• **What to work on**
Report each line from the listing that the string "change" appears in.
[Start of Attachment]
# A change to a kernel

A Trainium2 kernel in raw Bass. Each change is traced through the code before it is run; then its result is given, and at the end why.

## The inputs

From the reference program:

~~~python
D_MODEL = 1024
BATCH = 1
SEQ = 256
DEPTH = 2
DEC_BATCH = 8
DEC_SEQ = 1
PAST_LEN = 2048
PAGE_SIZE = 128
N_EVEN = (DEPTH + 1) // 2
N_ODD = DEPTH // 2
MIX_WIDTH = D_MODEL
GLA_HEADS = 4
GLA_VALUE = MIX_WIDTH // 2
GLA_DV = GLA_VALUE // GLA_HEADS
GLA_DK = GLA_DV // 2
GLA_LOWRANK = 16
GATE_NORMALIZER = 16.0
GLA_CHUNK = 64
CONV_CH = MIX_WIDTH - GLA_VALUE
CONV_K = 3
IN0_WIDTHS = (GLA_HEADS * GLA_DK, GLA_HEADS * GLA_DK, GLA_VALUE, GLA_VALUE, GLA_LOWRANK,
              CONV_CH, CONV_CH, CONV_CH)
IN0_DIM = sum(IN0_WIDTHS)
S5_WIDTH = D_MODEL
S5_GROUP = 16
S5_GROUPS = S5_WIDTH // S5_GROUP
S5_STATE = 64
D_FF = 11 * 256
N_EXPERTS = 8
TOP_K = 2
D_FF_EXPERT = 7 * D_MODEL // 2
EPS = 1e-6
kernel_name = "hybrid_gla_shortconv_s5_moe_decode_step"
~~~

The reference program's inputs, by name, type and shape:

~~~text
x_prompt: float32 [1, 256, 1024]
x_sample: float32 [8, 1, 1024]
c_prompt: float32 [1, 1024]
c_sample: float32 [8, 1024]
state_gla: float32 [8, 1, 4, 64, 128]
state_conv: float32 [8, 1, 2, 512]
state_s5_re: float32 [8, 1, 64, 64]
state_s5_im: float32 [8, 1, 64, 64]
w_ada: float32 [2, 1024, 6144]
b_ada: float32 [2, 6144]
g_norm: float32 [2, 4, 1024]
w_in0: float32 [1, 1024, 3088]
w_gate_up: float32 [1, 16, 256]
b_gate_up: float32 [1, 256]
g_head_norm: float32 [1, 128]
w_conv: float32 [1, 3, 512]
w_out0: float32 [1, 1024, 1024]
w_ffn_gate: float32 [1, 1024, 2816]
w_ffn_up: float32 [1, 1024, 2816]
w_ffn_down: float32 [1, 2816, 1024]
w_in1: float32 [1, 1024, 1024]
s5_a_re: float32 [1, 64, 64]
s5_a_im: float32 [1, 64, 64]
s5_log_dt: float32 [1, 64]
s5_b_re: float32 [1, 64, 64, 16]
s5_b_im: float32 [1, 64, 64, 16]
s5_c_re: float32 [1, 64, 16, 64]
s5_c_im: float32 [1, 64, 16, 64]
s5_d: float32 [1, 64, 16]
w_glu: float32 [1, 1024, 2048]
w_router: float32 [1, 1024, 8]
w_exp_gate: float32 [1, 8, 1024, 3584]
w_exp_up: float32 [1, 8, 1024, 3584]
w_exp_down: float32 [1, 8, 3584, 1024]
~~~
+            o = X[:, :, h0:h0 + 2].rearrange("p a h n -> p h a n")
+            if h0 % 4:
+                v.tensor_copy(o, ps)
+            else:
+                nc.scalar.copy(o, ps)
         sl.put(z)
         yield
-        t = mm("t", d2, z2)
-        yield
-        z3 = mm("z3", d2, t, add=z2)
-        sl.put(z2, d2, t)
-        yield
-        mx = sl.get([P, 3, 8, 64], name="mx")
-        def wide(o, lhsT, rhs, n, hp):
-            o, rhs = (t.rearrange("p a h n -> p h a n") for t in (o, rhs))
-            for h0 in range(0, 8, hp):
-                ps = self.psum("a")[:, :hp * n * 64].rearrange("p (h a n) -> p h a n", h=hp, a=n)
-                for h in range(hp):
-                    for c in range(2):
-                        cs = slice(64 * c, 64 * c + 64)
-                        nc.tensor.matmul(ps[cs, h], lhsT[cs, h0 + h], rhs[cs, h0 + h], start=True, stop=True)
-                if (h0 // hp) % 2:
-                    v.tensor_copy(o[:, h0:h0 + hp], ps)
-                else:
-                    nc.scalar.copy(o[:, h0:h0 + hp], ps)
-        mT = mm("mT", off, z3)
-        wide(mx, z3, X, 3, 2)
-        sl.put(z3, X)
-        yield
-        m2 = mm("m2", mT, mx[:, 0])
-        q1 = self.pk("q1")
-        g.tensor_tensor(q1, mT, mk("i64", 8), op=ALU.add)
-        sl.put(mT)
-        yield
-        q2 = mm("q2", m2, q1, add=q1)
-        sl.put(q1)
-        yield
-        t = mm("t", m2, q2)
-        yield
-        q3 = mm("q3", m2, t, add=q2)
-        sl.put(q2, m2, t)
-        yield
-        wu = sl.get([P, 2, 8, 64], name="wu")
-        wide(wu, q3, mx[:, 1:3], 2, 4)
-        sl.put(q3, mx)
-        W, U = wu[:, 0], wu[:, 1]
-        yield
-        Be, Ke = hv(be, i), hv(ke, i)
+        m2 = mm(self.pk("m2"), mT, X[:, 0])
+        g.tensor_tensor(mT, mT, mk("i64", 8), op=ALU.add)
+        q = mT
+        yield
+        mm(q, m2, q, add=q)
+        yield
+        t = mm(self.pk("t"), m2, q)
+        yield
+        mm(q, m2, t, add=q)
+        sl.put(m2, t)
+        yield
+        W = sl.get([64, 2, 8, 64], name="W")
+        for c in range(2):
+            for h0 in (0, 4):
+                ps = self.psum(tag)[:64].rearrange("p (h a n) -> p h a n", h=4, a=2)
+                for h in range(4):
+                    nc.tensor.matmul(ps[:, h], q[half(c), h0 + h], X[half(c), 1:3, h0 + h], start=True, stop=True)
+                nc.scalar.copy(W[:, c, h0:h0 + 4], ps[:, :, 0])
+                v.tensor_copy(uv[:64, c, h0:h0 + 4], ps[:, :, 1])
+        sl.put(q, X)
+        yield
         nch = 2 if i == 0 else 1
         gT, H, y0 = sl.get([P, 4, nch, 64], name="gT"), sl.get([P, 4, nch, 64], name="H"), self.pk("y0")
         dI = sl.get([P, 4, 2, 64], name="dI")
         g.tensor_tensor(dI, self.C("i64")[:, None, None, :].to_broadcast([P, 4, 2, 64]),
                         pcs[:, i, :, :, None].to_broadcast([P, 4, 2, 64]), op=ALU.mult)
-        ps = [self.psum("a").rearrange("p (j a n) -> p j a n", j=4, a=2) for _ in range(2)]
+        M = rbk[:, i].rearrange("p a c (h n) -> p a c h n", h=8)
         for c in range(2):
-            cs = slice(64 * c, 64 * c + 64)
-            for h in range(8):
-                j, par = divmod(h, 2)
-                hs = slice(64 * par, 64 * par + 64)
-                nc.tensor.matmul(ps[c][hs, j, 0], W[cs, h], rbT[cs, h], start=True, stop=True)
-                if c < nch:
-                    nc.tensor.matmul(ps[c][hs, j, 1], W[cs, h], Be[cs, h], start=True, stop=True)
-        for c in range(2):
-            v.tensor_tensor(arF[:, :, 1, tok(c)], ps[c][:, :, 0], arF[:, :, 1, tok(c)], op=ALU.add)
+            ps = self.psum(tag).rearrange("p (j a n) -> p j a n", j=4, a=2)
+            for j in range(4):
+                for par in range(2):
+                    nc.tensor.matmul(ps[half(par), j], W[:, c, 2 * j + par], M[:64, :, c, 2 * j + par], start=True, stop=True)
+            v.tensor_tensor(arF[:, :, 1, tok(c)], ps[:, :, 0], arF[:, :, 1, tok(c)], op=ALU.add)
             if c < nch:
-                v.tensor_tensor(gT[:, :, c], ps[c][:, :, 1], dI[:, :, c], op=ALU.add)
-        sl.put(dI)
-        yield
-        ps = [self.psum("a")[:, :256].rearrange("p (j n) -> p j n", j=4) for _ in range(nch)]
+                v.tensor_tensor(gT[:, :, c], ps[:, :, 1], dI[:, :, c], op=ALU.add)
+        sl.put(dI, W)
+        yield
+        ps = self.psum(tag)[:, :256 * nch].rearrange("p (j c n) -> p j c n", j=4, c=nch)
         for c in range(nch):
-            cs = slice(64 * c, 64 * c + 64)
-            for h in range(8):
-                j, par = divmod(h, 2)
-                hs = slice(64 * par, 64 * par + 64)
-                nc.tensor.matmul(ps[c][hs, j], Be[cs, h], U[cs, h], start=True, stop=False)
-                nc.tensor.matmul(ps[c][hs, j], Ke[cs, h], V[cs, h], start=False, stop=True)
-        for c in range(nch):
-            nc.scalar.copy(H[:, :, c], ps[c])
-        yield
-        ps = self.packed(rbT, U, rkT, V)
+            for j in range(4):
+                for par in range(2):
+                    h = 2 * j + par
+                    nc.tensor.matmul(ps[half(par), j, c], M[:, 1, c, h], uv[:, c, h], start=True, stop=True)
[End of Attachment]
• **Result**
# A change to a kernel
A Trainium2 kernel in raw Bass. Each change is traced through the code before it is run; then its result is given, and at the end why.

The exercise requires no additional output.